Saved entries:
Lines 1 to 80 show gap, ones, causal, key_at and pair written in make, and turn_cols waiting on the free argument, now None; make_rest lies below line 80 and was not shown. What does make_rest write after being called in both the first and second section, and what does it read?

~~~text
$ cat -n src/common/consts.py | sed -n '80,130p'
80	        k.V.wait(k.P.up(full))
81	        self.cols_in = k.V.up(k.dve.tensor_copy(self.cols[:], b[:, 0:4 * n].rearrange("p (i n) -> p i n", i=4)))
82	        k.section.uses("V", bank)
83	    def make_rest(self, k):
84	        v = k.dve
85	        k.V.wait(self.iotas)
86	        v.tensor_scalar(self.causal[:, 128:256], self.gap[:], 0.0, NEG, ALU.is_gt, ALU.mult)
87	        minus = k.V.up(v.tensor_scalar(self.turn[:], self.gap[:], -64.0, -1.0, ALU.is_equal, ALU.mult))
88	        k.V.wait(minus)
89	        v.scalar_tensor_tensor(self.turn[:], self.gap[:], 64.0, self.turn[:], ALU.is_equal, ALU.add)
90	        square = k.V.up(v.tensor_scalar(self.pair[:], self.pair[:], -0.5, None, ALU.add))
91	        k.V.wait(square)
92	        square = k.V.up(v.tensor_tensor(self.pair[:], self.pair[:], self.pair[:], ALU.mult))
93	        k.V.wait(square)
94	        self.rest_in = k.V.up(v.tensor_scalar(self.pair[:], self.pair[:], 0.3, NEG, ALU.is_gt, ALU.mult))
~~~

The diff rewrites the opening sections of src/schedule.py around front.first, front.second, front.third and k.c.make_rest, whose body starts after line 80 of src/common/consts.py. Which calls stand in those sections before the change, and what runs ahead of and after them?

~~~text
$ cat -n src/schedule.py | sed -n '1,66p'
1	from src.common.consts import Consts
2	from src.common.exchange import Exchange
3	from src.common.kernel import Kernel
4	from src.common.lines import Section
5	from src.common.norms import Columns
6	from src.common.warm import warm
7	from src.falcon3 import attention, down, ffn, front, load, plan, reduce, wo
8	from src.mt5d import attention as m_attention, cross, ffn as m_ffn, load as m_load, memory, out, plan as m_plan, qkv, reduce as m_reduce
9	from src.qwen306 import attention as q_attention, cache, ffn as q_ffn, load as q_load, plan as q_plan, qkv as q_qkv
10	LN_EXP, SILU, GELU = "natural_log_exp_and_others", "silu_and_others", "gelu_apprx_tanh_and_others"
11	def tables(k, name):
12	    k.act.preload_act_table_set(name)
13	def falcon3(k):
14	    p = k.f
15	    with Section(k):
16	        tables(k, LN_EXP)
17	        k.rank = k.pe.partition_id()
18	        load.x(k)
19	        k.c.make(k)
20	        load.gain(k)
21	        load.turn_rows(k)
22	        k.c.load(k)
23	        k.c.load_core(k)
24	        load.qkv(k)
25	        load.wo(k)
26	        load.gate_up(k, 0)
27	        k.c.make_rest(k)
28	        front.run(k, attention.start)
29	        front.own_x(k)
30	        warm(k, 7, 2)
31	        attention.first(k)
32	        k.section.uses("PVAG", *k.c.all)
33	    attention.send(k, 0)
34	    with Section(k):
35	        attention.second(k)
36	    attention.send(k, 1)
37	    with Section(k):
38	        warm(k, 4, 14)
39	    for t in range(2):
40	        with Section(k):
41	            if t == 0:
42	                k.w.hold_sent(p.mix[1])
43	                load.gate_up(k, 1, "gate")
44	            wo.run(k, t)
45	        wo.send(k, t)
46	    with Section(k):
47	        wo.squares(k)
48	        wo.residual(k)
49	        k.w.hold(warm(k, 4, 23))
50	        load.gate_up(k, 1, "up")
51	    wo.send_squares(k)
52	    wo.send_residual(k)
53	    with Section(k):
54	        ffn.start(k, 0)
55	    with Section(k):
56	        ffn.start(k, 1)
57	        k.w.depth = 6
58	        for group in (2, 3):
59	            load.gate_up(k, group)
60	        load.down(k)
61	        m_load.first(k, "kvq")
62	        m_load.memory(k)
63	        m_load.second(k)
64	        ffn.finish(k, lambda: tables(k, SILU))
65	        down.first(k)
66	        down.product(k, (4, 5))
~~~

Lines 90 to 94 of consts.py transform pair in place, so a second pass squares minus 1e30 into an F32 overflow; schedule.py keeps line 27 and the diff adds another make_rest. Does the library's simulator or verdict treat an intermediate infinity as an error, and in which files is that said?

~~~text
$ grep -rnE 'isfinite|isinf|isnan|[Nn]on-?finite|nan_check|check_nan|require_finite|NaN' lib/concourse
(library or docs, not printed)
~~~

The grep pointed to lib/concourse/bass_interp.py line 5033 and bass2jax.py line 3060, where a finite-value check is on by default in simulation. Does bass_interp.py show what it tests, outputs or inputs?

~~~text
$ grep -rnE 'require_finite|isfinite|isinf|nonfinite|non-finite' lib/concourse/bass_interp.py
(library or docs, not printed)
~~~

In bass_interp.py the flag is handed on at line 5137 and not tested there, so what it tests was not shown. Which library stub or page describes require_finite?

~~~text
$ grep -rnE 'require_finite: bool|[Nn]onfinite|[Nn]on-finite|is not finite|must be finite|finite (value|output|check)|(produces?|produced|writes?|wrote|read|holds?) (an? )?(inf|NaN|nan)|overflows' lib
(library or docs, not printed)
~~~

▶ **Task objective**
Emit the records above again, exactly, with no line skipped.

▶ **Response**
Lines 1 to 80 show gap, ones, causal, key_at and pair written in make, and turn_cols waiting on the free argument, now None; make_rest lies below line 80 and was not shown. What does make_rest write after being called in both the first and second section, and what does it read?

~~~text
$ cat -n src/common/consts.py | sed -n '80,130p'
80	        k.V.wait(k.P.up(full))
81	        self.cols_in = k.V.up(k.dve.tensor_copy(self.cols[:], b[:, 0:4 * n].rearrange("p (i n) -> p i n", i=4)))
82	        k.section.uses("V", bank)
83	    def make_rest(self, k):
84	        v = k.dve
85	        k.V.wait(self.iotas)
86	        v.tensor_scalar(self.causal[:, 128:256], self.gap[:], 0.0, NEG, ALU.is_gt, ALU.mult)
87	        minus = k.V.up(v.tensor_scalar(self.turn[:], self.gap[:], -64.0, -1.0, ALU.is_equal, ALU.mult))
88	        k.V.wait(minus)
89	        v.scalar_tensor_tensor(self.turn[:], self.gap[:], 64.0, self.turn[:], ALU.is_equal, ALU.add)
90	        square = k.V.up(v.tensor_scalar(self.pair[:], self.pair[:], -0.5, None, ALU.add))
91	        k.V.wait(square)
92	        square = k.V.up(v.tensor_tensor(self.pair[:], self.pair[:], self.pair[:], ALU.mult))
93	        k.V.wait(square)
94	        self.rest_in = k.V.up(v.tensor_scalar(self.pair[:], self.pair[:], 0.3, NEG, ALU.is_gt, ALU.mult))
~~~

The diff rewrites the opening sections of src/schedule.py around front.first, front.second, front.third and k.c.make_rest, whose body starts after line 80 of src/common/consts.py. Which calls stand in those sections before the change, and what runs ahead of and after them?

~~~text
$ cat -n src/schedule.py | sed -n '1,66p'
1	from src.common.consts import Consts
2	from src.common.exchange import Exchange
3	from src.common.kernel import Kernel
4	from src.common.lines import Section
5	from src.common.norms import Columns
6	from src.common.warm import warm
7	from src.falcon3 import attention, down, ffn, front, load, plan, reduce, wo
8	from src.mt5d import attention as m_attention, cross, ffn as m_ffn, load as m_load, memory, out, plan as m_plan, qkv, reduce as m_reduce
9	from src.qwen306 import attention as q_attention, cache, ffn as q_ffn, load as q_load, plan as q_plan, qkv as q_qkv
10	LN_EXP, SILU, GELU = "natural_log_exp_and_others", "silu_and_others", "gelu_apprx_tanh_and_others"
11	def tables(k, name):
12	    k.act.preload_act_table_set(name)
13	def falcon3(k):
14	    p = k.f
15	    with Section(k):
16	        tables(k, LN_EXP)
17	        k.rank = k.pe.partition_id()
18	        load.x(k)
19	        k.c.make(k)
20	        load.gain(k)
21	        load.turn_rows(k)
22	        k.c.load(k)
23	        k.c.load_core(k)
24	        load.qkv(k)
25	        load.wo(k)
26	        load.gate_up(k, 0)
27	        k.c.make_rest(k)
28	        front.run(k, attention.start)
29	        front.own_x(k)
30	        warm(k, 7, 2)
31	        attention.first(k)
32	        k.section.uses("PVAG", *k.c.all)
33	    attention.send(k, 0)
34	    with Section(k):
35	        attention.second(k)
36	    attention.send(k, 1)
37	    with Section(k):
38	        warm(k, 4, 14)
39	    for t in range(2):
40	        with Section(k):
41	            if t == 0:
42	                k.w.hold_sent(p.mix[1])
43	                load.gate_up(k, 1, "gate")
44	            wo.run(k, t)
45	        wo.send(k, t)
46	    with Section(k):
47	        wo.squares(k)
48	        wo.residual(k)
49	        k.w.hold(warm(k, 4, 23))
50	        load.gate_up(k, 1, "up")
51	    wo.send_squares(k)
52	    wo.send_residual(k)
53	    with Section(k):
54	        ffn.start(k, 0)
55	    with Section(k):
56	        ffn.start(k, 1)
57	        k.w.depth = 6
58	        for group in (2, 3):
59	            load.gate_up(k, group)
60	        load.down(k)
61	        m_load.first(k, "kvq")
62	        m_load.memory(k)
63	        m_load.second(k)
64	        ffn.finish(k, lambda: tables(k, SILU))
65	        down.first(k)
66	        down.product(k, (4, 5))
~~~

Lines 90 to 94 of consts.py transform pair in place, so a second pass squares minus 1e30 into an F32 overflow; schedule.py keeps line 27 and the diff adds another make_rest. Does the library's simulator or verdict treat an intermediate infinity as an error, and in which files is that said?

~~~text
$ grep -rnE 'isfinite|isinf|isnan|[Nn]on-?finite|nan_check|check_nan|require_finite|NaN' lib/concourse
(library or docs, not printed)
~~~

The grep pointed to lib/concourse/bass_interp.py line 5033 and bass2jax.py line 3060, where a finite-value check is on by default in simulation. Does bass_interp.py show what it tests, outputs or inputs?

~~~text
$ grep -rnE 'require_finite|isfinite|isinf|nonfinite|non-finite' lib/concourse/bass_interp.py
(library or docs, not printed)
~~~

In bass_interp.py the flag is handed on at line 5137 and not tested there, so what it tests was not shown. Which library stub or page describes require_finite?

~~~text
$ grep -rnE 'require_finite: bool|[Nn]onfinite|[Nn]on-finite|is not finite|must be finite|finite (value|output|check)|(produces?|produced|writes?|wrote|read|holds?) (an? )?(inf|NaN|nan)|overflows' lib
(library or docs, not printed)
~~~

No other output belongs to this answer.